Requirement: In the listing that follows, the range to quote begins at the line that has "jobs. DVE jobs" and ends after the line that has "10. The end."; quote it verbatim and add nothing.

──────── Data shown ────────

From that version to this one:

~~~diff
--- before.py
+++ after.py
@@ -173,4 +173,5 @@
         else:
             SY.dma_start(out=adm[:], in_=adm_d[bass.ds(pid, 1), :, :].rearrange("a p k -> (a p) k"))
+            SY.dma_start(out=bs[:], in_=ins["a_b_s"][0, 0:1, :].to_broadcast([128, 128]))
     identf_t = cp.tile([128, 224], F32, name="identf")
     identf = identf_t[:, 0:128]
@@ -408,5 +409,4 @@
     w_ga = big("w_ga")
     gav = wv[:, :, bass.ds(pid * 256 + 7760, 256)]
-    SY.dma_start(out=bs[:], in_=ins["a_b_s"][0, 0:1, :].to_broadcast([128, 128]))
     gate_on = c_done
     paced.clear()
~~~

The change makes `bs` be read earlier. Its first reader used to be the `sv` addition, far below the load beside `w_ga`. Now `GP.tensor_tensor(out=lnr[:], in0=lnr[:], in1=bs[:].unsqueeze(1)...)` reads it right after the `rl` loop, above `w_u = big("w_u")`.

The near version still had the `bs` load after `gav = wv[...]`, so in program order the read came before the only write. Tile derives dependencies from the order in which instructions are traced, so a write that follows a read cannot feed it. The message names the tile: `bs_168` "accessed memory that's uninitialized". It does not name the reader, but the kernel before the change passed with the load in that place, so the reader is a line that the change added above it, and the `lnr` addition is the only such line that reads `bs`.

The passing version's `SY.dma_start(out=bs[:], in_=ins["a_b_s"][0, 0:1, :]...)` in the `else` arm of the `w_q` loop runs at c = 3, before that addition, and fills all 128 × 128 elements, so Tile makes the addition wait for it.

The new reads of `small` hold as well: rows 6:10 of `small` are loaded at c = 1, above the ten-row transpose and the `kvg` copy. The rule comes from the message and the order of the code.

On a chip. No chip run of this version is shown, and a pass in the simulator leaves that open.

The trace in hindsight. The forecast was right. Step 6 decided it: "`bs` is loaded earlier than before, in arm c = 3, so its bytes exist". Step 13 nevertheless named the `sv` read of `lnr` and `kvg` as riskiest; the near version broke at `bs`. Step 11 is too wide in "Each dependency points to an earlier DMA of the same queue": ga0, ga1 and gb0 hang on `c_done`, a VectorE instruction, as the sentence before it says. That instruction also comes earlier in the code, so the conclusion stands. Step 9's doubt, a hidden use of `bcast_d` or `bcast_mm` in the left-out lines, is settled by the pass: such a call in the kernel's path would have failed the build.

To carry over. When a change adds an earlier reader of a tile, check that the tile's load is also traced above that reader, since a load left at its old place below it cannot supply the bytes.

────────
──────── Data shown ────────

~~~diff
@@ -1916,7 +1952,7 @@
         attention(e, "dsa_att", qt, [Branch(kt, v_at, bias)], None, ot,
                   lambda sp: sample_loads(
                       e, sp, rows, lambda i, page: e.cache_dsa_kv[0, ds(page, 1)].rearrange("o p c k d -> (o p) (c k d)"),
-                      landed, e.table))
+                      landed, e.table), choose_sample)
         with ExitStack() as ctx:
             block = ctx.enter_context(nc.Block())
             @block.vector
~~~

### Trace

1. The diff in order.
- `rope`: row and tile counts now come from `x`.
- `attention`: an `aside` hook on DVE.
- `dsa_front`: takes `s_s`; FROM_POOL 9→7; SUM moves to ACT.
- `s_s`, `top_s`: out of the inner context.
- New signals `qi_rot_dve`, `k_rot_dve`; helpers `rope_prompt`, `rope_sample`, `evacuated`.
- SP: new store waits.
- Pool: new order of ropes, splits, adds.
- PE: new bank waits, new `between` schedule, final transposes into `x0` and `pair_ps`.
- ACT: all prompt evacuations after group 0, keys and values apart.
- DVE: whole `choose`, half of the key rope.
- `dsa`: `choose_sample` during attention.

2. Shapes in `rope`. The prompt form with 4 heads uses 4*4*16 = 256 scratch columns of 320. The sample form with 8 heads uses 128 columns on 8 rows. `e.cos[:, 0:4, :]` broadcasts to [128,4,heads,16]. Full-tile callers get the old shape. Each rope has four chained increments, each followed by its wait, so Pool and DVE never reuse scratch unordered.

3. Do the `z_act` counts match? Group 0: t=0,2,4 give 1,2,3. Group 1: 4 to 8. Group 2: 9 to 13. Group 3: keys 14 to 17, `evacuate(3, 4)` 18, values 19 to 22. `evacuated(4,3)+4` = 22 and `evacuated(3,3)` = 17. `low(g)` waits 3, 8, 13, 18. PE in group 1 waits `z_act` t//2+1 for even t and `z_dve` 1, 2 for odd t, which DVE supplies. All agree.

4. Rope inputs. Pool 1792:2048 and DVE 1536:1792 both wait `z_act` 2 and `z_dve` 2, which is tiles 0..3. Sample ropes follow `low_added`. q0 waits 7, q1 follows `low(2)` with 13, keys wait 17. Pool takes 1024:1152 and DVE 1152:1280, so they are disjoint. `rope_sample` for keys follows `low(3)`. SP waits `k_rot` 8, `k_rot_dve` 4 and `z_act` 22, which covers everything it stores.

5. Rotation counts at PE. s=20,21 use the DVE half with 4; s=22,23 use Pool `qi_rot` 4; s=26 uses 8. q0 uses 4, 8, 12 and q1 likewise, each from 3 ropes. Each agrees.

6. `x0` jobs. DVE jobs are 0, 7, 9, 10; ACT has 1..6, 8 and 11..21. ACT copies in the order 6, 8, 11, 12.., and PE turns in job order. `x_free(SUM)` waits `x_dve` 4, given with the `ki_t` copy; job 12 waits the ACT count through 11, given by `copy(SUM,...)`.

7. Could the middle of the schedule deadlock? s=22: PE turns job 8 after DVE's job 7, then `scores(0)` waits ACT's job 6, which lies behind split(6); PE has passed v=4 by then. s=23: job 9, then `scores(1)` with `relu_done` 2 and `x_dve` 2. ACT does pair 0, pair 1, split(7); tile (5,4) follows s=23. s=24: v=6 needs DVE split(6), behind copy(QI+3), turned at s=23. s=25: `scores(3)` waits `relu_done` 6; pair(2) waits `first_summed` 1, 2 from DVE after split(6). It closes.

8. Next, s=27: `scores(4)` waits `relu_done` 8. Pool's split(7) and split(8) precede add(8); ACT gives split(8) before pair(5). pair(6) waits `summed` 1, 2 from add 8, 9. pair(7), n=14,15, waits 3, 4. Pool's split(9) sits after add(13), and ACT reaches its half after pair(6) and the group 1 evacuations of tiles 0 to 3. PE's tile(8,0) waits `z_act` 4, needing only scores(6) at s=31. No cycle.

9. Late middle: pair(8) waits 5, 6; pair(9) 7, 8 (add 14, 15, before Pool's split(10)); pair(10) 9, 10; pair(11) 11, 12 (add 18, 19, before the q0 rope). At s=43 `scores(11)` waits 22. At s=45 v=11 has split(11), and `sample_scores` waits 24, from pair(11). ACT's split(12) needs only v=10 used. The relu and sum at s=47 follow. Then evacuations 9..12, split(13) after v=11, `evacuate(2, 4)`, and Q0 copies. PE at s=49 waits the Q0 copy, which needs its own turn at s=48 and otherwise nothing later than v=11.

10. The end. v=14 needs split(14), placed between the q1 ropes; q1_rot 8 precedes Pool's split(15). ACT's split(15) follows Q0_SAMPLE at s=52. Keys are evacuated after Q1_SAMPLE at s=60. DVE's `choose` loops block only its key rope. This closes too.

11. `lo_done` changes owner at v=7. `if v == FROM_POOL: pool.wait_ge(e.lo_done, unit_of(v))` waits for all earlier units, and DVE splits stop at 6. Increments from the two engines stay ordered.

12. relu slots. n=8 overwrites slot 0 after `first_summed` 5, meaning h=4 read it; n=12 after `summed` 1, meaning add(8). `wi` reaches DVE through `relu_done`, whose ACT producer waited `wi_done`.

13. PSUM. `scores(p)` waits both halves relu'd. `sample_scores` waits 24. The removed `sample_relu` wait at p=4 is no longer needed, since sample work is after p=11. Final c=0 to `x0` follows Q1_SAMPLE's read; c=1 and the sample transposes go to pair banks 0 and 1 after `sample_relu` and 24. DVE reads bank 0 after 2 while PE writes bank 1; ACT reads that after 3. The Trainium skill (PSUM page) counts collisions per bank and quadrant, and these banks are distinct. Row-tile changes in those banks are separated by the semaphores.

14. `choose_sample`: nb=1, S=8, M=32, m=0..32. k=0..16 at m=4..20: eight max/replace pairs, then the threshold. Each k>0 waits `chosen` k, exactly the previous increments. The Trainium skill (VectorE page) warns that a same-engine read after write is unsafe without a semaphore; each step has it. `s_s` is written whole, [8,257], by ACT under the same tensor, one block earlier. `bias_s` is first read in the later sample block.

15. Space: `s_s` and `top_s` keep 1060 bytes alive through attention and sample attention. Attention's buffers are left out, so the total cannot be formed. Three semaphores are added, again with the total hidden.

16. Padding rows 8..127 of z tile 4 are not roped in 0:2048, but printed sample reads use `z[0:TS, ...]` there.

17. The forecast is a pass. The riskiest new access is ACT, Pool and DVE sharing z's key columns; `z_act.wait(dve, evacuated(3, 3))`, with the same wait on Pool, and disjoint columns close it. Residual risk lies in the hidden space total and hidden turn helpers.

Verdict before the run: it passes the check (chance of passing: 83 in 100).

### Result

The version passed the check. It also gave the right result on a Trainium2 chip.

────────

Solution below:
6. `x0` jobs. DVE jobs are 0, 7, 9, 10; ACT has 1..6, 8 and 11..21. ACT copies in the order 6, 8, 11, 12.., and PE turns in job order. `x_free(SUM)` waits `x_dve` 4, given with the `ki_t` copy; job 12 waits the ACT count through 11, given by `copy(SUM,...)`.

7. Could the middle of the schedule deadlock? s=22: PE turns job 8 after DVE's job 7, then `scores(0)` waits ACT's job 6, which lies behind split(6); PE has passed v=4 by then. s=23: job 9, then `scores(1)` with `relu_done` 2 and `x_dve` 2. ACT does pair 0, pair 1, split(7); tile (5,4) follows s=23. s=24: v=6 needs DVE split(6), behind copy(QI+3), turned at s=23. s=25: `scores(3)` waits `relu_done` 6; pair(2) waits `first_summed` 1, 2 from DVE after split(6). It closes.

8. Next, s=27: `scores(4)` waits `relu_done` 8. Pool's split(7) and split(8) precede add(8); ACT gives split(8) before pair(5). pair(6) waits `summed` 1, 2 from add 8, 9. pair(7), n=14,15, waits 3, 4. Pool's split(9) sits after add(13), and ACT reaches its half after pair(6) and the group 1 evacuations of tiles 0 to 3. PE's tile(8,0) waits `z_act` 4, needing only scores(6) at s=31. No cycle.

9. Late middle: pair(8) waits 5, 6; pair(9) 7, 8 (add 14, 15, before Pool's split(10)); pair(10) 9, 10; pair(11) 11, 12 (add 18, 19, before the q0 rope). At s=43 `scores(11)` waits 22. At s=45 v=11 has split(11), and `sample_scores` waits 24, from pair(11). ACT's split(12) needs only v=10 used. The relu and sum at s=47 follow. Then evacuations 9..12, split(13) after v=11, `evacuate(2, 4)`, and Q0 copies. PE at s=49 waits the Q0 copy, which needs its own turn at s=48 and otherwise nothing later than v=11.

10. The end. v=14 needs split(14), placed between the q1 ropes; q1_rot 8 precedes Pool's split(15). ACT's split(15) follows Q0_SAMPLE at s=52. Keys are evacuated after Q1_SAMPLE at s=60. DVE's `choose` loops block only its key rope. This closes too.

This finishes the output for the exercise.